• PROVIDED ENTRIES
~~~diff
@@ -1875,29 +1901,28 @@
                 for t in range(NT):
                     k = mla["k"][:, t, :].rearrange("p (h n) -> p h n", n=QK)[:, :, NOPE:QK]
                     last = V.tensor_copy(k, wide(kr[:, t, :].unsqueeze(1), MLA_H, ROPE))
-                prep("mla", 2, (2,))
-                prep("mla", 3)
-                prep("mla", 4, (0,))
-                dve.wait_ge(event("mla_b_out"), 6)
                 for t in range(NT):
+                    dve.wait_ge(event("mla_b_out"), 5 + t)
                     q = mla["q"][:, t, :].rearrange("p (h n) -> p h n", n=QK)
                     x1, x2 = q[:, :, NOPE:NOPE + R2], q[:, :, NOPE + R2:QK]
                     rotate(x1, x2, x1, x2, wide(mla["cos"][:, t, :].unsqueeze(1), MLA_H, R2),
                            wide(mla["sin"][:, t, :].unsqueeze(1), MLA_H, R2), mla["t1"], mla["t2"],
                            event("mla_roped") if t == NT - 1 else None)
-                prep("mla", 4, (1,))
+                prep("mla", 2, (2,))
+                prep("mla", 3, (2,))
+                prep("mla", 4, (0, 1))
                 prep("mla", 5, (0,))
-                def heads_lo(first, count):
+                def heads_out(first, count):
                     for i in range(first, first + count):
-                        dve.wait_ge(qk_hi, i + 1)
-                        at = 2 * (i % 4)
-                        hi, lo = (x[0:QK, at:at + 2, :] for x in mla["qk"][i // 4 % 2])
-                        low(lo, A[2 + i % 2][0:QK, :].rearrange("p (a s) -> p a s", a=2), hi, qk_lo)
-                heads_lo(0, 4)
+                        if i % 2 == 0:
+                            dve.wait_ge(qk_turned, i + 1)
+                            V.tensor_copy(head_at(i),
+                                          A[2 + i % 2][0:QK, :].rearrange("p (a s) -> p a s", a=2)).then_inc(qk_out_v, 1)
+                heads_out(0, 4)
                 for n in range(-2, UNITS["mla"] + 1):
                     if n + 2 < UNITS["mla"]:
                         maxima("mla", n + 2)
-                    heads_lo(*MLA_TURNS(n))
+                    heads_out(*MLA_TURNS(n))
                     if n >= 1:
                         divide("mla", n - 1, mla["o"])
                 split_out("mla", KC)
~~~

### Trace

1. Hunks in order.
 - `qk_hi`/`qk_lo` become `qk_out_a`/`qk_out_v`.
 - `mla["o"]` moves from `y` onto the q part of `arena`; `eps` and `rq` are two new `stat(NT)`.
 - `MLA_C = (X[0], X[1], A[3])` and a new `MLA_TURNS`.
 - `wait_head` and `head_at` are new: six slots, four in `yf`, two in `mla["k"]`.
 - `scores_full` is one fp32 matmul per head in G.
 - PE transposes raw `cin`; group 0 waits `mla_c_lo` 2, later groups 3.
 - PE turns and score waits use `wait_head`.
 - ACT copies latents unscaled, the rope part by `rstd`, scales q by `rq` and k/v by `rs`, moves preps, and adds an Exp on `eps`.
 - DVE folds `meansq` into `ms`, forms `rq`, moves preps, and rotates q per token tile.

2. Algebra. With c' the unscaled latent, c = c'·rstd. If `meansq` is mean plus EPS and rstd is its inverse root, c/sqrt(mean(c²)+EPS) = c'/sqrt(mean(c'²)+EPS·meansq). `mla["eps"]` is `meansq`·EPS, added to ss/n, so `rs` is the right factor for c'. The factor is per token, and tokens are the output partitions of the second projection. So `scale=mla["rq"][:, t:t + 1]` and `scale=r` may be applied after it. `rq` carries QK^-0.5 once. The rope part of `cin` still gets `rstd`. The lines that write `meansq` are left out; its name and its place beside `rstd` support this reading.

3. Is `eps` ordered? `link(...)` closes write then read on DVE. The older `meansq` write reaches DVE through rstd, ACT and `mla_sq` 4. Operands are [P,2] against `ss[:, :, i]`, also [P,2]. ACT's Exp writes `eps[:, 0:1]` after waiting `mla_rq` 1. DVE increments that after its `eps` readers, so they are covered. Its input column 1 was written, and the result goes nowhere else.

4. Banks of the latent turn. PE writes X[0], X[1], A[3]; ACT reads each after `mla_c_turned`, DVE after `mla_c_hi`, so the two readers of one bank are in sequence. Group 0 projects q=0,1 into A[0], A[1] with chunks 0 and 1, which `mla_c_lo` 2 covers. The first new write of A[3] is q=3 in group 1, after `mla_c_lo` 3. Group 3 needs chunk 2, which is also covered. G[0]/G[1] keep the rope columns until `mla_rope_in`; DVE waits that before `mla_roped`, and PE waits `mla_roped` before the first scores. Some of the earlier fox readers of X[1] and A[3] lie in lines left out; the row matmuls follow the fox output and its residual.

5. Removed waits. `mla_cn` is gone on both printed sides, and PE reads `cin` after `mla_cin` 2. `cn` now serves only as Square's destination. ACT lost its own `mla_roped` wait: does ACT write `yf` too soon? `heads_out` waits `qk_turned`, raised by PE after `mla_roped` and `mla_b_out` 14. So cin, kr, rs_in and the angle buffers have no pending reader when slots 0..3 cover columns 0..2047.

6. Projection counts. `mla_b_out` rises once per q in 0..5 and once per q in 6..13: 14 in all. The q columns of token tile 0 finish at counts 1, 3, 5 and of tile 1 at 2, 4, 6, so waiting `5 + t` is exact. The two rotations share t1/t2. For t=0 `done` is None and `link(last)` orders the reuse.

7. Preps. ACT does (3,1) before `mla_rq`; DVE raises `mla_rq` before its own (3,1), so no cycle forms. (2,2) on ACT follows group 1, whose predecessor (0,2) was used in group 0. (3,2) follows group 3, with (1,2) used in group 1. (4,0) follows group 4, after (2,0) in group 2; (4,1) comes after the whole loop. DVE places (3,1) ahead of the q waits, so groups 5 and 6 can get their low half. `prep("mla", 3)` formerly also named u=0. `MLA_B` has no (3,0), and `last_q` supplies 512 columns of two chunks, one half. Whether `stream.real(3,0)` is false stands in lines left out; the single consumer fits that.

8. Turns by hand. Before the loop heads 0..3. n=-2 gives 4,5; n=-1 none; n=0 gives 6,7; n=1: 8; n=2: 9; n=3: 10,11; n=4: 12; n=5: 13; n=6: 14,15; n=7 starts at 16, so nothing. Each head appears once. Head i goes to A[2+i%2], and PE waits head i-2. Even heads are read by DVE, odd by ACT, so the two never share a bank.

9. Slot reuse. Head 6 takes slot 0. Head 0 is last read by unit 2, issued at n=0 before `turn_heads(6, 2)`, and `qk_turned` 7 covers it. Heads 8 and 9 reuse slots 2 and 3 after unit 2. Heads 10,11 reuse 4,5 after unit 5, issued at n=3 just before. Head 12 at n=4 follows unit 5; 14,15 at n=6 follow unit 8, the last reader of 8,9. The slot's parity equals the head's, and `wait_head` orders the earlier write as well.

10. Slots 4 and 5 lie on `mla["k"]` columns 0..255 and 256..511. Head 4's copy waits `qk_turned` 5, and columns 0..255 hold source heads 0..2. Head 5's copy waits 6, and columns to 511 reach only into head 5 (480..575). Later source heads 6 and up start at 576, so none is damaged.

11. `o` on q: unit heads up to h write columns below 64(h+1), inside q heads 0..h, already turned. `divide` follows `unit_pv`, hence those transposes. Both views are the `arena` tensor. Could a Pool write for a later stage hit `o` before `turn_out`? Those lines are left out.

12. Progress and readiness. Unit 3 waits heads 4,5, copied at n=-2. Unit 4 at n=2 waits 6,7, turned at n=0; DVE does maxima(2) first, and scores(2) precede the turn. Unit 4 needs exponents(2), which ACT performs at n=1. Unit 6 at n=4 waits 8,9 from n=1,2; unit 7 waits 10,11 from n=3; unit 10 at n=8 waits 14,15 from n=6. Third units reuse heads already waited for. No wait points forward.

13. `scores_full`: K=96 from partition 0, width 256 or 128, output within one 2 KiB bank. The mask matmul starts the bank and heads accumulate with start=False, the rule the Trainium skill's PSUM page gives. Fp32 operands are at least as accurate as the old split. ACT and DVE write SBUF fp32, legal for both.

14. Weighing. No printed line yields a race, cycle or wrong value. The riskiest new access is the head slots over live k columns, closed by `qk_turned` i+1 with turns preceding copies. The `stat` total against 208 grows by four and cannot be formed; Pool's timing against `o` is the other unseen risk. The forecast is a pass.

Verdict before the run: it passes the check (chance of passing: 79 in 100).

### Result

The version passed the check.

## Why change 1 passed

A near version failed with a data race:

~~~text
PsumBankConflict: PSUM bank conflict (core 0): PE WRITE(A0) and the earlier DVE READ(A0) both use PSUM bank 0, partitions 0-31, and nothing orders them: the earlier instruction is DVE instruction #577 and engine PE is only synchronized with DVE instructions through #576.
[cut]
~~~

• WORK ORDER
From the listing above, count every line where the word "readers" occurs; the answer is that number and nothing else.

• TASK ANSWER
2